* [Given data]

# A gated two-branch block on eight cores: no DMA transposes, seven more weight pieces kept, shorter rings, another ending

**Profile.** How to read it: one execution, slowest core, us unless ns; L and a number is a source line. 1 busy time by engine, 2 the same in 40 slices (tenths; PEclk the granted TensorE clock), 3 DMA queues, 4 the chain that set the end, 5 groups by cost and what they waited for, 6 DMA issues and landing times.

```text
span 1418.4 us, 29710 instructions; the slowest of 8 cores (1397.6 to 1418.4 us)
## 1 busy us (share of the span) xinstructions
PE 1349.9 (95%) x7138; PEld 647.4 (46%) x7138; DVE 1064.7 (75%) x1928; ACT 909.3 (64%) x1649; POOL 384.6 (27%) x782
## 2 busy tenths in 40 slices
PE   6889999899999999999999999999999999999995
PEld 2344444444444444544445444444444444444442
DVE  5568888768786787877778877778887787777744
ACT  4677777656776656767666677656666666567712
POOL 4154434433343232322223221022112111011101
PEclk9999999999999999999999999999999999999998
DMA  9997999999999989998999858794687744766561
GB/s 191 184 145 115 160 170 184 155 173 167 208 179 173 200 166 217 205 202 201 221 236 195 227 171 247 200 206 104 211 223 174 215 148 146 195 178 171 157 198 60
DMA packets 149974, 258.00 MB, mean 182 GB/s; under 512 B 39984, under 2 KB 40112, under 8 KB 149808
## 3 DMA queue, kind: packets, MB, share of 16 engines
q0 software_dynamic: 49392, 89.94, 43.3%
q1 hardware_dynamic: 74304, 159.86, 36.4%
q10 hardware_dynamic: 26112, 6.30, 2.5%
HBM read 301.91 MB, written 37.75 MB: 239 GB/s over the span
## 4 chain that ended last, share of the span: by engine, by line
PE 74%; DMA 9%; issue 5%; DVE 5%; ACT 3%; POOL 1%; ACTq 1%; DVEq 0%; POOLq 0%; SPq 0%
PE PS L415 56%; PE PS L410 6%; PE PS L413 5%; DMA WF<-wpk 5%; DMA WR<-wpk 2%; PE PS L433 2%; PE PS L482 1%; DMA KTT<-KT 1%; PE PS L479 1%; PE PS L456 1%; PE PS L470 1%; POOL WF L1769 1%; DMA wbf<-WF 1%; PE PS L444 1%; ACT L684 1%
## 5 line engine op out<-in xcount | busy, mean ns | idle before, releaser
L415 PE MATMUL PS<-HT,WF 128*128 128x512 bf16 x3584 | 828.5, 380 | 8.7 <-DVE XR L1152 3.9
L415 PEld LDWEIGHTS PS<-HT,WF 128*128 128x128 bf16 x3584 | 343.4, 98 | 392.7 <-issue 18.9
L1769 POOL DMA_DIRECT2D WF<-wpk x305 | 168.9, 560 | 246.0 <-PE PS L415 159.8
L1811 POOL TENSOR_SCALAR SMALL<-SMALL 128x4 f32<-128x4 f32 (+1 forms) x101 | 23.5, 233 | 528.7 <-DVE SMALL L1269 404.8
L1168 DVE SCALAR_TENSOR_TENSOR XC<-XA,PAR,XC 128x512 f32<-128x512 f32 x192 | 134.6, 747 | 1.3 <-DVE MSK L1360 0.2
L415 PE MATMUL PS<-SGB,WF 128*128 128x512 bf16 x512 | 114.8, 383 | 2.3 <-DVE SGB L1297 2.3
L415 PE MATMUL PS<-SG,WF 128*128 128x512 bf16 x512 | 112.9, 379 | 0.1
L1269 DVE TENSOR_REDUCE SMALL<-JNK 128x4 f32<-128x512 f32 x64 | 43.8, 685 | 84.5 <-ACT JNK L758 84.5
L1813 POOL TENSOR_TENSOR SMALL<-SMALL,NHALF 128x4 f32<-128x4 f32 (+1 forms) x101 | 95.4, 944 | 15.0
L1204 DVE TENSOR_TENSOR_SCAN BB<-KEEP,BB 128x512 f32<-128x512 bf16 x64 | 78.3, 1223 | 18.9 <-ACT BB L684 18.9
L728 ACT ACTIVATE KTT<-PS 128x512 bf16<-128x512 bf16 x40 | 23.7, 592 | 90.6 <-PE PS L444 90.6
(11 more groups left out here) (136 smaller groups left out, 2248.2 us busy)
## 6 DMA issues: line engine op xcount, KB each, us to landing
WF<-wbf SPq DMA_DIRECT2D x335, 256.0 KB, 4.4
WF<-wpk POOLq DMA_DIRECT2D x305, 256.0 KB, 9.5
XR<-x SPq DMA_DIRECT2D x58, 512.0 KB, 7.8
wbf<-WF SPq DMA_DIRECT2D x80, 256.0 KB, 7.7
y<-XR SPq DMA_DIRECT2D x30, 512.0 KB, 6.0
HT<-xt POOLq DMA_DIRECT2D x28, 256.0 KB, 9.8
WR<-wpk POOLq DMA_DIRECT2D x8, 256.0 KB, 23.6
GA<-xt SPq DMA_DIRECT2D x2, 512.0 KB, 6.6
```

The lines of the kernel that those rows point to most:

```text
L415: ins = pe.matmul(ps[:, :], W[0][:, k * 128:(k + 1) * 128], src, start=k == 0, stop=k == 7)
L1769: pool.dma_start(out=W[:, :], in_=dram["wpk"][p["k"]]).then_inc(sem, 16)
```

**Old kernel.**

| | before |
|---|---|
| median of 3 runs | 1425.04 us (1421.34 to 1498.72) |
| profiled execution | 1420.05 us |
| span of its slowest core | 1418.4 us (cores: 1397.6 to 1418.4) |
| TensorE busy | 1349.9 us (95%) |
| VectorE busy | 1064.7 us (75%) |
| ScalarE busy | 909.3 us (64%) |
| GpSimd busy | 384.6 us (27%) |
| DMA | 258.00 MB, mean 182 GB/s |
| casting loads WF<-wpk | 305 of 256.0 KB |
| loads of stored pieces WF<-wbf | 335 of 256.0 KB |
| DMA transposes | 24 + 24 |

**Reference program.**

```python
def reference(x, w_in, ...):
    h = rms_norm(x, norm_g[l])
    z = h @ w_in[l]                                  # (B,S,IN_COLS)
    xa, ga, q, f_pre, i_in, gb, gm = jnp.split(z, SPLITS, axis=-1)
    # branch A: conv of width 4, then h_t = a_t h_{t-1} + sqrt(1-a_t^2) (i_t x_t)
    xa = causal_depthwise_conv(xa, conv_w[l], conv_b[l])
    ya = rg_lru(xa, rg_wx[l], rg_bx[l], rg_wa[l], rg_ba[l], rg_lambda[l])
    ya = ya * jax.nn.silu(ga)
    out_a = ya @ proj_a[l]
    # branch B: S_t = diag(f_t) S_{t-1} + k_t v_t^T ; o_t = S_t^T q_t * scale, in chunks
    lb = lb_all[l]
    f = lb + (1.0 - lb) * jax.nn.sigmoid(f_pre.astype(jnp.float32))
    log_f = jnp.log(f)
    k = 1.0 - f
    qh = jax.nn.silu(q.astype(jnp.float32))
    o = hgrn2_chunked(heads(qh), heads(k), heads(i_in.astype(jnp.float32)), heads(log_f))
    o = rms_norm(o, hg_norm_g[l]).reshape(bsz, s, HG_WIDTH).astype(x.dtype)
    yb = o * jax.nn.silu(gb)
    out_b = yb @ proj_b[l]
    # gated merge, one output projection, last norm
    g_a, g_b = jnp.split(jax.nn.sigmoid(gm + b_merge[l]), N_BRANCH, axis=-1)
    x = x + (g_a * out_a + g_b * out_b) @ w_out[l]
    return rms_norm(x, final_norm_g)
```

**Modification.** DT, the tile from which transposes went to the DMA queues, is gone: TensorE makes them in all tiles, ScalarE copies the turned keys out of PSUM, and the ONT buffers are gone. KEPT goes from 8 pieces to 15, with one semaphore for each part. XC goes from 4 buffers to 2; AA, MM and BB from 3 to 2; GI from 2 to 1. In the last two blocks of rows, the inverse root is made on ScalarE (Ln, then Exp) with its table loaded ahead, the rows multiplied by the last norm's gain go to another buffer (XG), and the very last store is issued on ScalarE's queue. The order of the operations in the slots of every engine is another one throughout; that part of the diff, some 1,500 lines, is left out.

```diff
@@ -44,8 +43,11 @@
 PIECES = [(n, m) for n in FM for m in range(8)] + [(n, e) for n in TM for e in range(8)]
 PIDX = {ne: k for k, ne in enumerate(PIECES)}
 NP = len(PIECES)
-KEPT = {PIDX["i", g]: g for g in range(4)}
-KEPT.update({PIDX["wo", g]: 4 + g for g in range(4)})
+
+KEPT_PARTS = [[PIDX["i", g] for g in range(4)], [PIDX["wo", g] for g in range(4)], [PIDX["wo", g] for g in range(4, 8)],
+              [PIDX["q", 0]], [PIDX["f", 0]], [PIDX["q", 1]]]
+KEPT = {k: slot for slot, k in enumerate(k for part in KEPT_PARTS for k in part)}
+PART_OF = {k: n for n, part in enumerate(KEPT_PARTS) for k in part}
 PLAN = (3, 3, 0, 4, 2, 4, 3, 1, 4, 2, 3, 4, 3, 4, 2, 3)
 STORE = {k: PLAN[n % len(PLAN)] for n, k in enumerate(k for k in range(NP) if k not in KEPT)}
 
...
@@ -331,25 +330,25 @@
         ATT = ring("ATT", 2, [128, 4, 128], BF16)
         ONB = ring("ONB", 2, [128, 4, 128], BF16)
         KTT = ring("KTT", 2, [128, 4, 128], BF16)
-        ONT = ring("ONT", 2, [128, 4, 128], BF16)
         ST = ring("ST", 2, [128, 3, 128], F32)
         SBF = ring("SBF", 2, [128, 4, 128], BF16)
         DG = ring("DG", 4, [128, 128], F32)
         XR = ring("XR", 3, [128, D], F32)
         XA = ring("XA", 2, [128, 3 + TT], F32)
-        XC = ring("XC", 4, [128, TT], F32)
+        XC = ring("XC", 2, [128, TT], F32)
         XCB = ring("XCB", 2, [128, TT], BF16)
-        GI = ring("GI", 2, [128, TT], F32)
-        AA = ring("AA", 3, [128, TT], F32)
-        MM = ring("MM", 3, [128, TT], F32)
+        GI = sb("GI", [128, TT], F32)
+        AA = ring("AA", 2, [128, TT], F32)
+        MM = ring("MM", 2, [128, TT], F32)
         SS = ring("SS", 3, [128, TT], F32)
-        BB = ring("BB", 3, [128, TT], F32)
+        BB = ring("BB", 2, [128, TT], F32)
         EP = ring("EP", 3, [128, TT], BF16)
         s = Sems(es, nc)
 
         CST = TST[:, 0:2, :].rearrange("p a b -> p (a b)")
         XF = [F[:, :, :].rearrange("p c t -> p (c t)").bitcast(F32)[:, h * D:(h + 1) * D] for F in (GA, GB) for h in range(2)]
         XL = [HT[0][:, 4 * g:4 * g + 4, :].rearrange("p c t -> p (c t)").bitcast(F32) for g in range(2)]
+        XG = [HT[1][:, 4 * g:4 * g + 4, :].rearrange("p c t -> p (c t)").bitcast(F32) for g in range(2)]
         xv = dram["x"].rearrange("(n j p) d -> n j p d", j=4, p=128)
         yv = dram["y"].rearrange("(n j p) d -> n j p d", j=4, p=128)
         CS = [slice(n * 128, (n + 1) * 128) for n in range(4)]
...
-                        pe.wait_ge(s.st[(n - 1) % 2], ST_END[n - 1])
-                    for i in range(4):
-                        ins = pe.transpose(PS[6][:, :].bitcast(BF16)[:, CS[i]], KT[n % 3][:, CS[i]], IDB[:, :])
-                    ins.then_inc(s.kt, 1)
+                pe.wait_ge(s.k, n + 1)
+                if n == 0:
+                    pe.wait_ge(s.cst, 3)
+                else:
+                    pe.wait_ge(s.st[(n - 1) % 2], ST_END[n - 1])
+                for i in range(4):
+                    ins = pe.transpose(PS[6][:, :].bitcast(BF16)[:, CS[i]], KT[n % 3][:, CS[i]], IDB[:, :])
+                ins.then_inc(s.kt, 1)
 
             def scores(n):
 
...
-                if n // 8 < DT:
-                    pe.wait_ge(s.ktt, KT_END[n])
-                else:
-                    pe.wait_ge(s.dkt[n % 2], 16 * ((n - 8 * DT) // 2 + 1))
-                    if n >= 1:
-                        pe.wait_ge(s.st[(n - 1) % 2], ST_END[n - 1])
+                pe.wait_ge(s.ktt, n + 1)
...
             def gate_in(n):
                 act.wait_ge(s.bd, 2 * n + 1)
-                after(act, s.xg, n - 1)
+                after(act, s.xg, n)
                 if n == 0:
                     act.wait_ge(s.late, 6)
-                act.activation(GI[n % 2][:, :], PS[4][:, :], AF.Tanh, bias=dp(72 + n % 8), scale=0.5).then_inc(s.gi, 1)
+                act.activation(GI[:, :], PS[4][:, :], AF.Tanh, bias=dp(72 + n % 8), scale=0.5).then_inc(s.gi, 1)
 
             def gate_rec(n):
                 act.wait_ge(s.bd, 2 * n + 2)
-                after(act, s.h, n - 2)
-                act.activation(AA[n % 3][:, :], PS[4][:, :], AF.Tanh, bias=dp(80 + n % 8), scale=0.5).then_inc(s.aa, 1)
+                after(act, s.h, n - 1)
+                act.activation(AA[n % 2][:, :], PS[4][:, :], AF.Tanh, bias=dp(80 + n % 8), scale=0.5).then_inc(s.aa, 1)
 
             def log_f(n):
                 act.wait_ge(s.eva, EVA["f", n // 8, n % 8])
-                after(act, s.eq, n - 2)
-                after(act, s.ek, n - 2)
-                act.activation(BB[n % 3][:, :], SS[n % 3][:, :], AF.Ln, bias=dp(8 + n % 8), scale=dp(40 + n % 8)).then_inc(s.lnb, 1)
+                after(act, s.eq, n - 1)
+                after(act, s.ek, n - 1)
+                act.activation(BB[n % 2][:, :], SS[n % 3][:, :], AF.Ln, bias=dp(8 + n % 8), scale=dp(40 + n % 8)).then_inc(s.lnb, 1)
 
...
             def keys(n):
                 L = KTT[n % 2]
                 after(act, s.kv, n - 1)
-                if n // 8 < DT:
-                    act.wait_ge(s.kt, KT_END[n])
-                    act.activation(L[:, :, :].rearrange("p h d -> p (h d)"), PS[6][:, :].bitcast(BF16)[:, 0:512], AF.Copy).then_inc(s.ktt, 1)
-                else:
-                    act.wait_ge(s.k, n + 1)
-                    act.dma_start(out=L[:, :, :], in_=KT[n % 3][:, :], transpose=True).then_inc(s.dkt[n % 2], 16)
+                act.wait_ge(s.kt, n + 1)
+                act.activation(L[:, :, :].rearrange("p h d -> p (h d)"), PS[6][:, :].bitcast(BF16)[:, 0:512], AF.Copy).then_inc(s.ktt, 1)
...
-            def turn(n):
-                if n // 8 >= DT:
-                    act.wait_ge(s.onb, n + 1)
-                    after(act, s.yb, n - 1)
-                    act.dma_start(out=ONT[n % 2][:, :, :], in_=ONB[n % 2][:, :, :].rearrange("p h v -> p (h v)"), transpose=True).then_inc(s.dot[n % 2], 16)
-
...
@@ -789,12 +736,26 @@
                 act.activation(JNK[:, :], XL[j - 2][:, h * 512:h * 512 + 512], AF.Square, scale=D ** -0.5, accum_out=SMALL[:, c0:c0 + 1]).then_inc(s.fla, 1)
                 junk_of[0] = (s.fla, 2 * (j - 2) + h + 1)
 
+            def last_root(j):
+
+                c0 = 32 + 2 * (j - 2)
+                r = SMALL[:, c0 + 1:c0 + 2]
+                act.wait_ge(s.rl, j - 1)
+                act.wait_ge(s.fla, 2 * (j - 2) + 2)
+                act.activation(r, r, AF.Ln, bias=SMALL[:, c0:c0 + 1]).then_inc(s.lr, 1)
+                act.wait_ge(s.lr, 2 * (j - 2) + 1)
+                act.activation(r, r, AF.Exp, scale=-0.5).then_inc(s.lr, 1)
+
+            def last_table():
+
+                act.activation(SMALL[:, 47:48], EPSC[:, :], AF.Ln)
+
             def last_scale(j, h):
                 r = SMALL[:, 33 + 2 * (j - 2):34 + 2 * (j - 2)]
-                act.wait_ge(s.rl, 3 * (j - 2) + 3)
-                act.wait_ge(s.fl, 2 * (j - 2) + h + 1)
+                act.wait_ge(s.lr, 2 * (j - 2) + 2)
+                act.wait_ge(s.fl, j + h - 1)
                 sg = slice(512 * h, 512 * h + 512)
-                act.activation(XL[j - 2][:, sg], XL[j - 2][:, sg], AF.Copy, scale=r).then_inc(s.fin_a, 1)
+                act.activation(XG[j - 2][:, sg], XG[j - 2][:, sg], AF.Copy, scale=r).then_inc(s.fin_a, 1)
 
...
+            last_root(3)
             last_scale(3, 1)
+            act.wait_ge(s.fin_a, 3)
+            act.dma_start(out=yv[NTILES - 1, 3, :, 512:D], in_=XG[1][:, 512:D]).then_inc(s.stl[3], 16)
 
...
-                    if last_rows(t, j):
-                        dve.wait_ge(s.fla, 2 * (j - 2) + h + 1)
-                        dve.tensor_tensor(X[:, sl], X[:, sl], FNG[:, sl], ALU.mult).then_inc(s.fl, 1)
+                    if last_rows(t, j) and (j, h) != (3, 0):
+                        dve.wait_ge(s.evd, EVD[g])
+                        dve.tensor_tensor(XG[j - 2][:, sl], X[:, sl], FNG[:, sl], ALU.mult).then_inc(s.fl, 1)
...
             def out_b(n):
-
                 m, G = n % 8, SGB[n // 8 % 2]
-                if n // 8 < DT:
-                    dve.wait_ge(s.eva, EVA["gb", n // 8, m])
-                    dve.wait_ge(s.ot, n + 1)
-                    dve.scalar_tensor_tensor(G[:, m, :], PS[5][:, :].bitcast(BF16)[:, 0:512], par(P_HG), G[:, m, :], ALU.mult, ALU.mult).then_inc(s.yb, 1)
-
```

==

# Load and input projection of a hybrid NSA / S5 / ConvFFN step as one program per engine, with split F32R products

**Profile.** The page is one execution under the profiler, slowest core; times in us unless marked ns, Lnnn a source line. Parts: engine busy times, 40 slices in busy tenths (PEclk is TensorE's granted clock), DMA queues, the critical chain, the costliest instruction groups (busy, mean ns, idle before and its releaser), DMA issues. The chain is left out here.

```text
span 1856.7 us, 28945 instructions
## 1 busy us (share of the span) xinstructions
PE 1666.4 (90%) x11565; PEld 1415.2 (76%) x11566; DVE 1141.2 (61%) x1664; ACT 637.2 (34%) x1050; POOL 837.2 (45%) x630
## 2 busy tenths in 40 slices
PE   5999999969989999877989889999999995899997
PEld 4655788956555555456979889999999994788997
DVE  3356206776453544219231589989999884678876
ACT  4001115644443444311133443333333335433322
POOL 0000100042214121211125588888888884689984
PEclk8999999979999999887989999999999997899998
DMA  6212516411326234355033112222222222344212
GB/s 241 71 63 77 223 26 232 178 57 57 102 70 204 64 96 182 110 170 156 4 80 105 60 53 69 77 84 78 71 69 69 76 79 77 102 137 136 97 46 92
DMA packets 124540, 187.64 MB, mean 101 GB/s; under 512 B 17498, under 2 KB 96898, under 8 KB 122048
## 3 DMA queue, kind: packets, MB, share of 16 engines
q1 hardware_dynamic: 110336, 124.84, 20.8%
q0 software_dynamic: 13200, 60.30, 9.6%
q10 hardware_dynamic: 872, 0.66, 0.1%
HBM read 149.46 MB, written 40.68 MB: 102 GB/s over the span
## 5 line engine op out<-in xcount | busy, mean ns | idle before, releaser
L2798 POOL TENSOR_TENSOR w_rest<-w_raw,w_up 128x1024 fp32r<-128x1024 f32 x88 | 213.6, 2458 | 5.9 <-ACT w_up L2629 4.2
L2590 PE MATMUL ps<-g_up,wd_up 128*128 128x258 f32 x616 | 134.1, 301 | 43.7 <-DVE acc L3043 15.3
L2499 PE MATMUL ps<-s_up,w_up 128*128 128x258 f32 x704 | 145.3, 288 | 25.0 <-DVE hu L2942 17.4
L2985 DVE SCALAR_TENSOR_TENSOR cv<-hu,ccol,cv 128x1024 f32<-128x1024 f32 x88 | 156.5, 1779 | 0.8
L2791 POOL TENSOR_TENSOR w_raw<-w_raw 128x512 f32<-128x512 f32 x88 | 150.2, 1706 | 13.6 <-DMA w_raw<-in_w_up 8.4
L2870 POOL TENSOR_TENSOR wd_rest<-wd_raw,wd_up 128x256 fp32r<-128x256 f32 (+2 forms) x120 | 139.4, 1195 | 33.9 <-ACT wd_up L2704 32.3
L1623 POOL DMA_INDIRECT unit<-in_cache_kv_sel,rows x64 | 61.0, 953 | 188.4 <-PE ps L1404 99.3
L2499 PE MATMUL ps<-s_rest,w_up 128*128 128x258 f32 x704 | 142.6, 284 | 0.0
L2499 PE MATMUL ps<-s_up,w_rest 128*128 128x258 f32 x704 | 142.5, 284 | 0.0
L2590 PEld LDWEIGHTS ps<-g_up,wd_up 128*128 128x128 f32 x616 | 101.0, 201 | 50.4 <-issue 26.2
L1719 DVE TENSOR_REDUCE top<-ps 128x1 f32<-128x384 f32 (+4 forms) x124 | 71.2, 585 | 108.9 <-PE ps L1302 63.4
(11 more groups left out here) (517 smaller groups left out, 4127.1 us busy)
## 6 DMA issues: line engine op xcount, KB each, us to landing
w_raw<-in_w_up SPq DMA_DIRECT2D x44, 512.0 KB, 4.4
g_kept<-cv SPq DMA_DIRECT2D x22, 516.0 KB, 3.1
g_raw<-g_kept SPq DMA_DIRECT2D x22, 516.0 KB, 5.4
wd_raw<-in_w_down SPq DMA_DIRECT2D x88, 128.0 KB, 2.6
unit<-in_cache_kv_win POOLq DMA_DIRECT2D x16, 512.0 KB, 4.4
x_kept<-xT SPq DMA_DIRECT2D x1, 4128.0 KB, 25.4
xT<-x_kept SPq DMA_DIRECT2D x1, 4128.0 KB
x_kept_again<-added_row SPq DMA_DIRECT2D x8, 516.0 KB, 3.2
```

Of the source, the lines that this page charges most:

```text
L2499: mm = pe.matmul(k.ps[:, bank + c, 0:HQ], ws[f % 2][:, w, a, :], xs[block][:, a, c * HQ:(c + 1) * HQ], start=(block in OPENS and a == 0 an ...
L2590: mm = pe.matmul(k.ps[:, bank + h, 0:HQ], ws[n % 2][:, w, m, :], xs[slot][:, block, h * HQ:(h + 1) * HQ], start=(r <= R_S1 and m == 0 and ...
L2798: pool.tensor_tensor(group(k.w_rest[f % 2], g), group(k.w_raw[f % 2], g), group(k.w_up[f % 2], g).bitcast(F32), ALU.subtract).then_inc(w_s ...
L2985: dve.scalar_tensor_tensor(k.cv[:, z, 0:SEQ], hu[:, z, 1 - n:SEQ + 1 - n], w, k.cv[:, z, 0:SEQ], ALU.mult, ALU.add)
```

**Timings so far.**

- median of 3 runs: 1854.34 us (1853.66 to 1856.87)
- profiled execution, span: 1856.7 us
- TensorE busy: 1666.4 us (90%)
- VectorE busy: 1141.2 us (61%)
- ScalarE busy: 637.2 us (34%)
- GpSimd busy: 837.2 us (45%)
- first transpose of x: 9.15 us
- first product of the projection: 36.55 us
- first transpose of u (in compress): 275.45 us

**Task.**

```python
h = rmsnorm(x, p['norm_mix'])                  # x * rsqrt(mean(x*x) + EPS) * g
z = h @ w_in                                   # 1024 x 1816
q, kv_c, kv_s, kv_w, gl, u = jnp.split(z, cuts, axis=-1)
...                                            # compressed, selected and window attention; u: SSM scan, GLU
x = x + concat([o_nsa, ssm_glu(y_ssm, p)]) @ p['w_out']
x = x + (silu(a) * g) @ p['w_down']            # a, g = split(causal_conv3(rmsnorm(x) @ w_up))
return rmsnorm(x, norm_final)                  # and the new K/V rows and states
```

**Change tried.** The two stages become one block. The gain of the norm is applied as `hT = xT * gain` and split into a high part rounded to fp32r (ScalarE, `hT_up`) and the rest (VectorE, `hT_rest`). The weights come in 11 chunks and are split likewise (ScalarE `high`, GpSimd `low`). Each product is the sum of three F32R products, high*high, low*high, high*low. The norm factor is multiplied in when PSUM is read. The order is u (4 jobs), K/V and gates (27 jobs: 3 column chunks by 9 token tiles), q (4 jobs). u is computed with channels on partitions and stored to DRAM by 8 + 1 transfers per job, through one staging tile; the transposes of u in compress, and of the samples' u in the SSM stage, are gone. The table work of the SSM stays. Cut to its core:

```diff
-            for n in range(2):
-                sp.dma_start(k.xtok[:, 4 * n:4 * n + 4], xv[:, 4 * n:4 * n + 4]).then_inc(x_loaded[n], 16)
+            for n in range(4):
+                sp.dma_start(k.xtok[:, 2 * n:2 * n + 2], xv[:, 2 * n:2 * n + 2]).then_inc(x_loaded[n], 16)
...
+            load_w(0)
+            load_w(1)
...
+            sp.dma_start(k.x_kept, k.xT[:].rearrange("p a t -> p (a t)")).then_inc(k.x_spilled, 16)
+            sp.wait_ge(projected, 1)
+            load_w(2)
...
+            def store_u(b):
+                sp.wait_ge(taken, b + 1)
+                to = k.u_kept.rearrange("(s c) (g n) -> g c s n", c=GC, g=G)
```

* [Exercise] From the lines above, copy those that contain the word "groups".

* [Reply to the task]
**Profile.** How to read it: one execution, slowest core, us unless ns; L and a number is a source line. 1 busy time by engine, 2 the same in 40 slices (tenths; PEclk the granted TensorE clock), 3 DMA queues, 4 the chain that set the end, 5 groups by cost and what they waited for, 6 DMA issues and landing times.
(11 more groups left out here) (136 smaller groups left out, 2248.2 us busy)
**Profile.** The page is one execution under the profiler, slowest core; times in us unless marked ns, Lnnn a source line. Parts: engine busy times, 40 slices in busy tenths (PEclk is TensorE's granted clock), DMA queues, the critical chain, the costliest instruction groups (busy, mean ns, idle before and its releaser), DMA issues. The chain is left out here.
(11 more groups left out here) (517 smaller groups left out, 4127.1 us busy)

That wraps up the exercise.